Find and copy every line in the records that includes the string "Vaug".

+++ RECORDS PROVIDED +++

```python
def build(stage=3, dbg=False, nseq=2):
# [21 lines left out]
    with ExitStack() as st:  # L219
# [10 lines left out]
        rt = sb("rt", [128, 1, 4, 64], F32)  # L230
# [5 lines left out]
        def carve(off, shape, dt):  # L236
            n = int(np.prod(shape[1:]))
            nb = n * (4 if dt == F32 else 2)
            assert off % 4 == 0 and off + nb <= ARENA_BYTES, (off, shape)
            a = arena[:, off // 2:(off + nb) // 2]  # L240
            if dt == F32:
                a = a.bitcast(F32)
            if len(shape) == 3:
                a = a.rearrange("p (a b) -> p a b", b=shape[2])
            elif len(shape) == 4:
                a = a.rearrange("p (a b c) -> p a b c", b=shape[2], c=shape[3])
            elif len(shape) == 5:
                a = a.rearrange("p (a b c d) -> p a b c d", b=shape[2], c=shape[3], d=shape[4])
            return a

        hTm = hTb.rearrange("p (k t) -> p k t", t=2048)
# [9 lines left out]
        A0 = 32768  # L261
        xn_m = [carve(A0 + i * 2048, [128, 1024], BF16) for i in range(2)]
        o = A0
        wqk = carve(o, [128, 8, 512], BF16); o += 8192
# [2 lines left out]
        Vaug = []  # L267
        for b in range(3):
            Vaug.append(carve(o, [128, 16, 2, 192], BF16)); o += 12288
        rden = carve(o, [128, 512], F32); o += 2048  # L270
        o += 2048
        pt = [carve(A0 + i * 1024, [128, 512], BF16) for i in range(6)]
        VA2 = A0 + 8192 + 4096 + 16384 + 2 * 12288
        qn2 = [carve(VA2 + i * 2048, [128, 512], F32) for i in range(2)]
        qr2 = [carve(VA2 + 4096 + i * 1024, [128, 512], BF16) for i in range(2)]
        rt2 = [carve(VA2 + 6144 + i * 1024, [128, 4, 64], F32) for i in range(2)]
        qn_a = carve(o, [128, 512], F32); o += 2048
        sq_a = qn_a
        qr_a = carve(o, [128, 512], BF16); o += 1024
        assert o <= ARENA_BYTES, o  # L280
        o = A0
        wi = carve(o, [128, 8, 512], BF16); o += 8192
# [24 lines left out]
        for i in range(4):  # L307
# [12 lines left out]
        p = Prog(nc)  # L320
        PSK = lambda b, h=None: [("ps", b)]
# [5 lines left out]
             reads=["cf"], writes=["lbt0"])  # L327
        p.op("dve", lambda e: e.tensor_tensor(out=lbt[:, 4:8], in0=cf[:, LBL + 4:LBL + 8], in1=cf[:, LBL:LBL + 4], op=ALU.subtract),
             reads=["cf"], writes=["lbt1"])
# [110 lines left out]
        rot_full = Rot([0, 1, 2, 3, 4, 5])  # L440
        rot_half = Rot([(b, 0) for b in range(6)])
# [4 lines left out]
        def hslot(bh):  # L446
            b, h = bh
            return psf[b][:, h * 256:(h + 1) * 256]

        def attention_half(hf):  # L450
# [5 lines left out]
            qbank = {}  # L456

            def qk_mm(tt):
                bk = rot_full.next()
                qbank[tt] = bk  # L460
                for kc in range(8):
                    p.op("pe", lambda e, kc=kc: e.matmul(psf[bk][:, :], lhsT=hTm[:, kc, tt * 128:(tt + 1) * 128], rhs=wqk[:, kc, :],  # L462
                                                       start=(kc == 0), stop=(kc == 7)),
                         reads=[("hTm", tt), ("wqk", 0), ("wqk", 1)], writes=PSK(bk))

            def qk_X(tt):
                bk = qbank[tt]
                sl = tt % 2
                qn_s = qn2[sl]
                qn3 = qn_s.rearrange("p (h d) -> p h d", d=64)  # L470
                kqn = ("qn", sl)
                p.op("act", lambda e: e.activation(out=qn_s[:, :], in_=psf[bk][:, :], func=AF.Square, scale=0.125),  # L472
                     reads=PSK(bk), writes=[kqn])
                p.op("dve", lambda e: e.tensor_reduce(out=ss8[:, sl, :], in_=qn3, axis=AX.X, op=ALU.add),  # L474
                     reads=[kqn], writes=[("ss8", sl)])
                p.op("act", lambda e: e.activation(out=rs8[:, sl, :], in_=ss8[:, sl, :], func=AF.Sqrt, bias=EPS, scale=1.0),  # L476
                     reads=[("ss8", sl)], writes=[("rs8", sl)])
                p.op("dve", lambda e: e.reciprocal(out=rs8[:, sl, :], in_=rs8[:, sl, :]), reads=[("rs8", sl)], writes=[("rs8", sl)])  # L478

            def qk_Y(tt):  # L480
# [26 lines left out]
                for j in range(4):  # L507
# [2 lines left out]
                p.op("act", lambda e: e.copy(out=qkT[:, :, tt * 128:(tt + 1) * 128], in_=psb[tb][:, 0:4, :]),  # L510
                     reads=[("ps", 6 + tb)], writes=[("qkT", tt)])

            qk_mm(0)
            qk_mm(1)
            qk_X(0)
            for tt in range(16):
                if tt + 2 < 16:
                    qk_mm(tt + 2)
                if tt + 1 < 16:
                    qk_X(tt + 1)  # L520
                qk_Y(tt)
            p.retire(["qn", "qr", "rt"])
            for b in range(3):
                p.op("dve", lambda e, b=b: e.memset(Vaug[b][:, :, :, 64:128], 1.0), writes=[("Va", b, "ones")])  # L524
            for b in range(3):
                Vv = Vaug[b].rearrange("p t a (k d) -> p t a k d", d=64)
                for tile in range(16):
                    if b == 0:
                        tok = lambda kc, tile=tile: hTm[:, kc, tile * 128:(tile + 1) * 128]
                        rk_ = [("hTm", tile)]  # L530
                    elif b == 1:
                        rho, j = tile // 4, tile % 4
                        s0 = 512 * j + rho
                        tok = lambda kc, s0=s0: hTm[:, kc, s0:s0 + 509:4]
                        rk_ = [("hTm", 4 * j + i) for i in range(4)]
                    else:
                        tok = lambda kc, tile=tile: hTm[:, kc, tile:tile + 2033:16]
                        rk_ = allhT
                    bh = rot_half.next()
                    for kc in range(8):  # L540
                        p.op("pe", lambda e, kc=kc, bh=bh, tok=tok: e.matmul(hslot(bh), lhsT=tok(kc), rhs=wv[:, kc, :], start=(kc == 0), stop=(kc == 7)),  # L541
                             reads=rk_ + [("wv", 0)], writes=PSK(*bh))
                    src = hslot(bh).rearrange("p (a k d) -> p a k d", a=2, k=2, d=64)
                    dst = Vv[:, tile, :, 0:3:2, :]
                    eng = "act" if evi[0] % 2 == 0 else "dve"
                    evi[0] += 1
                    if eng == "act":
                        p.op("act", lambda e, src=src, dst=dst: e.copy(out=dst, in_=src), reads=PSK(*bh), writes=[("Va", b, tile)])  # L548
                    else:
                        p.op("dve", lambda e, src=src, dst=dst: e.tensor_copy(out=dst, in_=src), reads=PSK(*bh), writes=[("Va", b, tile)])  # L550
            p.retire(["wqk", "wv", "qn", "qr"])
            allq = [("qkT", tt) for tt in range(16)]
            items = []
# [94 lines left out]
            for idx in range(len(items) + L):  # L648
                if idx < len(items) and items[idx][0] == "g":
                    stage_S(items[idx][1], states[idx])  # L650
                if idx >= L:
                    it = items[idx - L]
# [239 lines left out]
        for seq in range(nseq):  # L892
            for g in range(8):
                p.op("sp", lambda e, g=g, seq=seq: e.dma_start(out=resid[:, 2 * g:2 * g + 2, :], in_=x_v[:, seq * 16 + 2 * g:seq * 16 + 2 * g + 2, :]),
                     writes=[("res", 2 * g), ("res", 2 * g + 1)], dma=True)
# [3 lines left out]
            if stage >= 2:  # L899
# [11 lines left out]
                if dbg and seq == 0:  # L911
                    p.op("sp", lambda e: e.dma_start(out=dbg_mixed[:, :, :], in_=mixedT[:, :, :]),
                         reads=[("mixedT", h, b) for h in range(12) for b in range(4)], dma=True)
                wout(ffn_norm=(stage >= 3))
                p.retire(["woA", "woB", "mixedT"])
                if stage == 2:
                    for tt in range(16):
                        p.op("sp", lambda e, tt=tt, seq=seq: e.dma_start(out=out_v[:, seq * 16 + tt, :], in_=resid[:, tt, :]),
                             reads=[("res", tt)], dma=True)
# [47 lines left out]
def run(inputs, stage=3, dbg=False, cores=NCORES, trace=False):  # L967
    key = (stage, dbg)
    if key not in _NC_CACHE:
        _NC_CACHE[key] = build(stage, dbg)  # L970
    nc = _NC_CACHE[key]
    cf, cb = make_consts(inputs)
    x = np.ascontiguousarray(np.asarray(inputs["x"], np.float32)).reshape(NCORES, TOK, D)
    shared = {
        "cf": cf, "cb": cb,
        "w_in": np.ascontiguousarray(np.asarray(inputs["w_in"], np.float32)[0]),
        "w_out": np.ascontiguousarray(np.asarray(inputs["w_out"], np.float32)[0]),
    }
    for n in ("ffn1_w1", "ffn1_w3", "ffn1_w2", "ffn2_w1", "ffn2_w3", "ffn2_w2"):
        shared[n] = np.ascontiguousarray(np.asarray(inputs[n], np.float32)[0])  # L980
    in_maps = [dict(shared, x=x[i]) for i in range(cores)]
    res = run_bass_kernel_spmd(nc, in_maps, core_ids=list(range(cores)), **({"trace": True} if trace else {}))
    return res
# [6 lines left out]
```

+++

WRITTEN RESPONSE:
        Vaug = []  # L267
            Vaug.append(carve(o, [128, 16, 2, 192], BF16)); o += 12288
                p.op("dve", lambda e, b=b: e.memset(Vaug[b][:, :, :, 64:128], 1.0), writes=[("Va", b, "ones")])  # L524
                Vv = Vaug[b].rearrange("p t a (k d) -> p t a k d", d=64)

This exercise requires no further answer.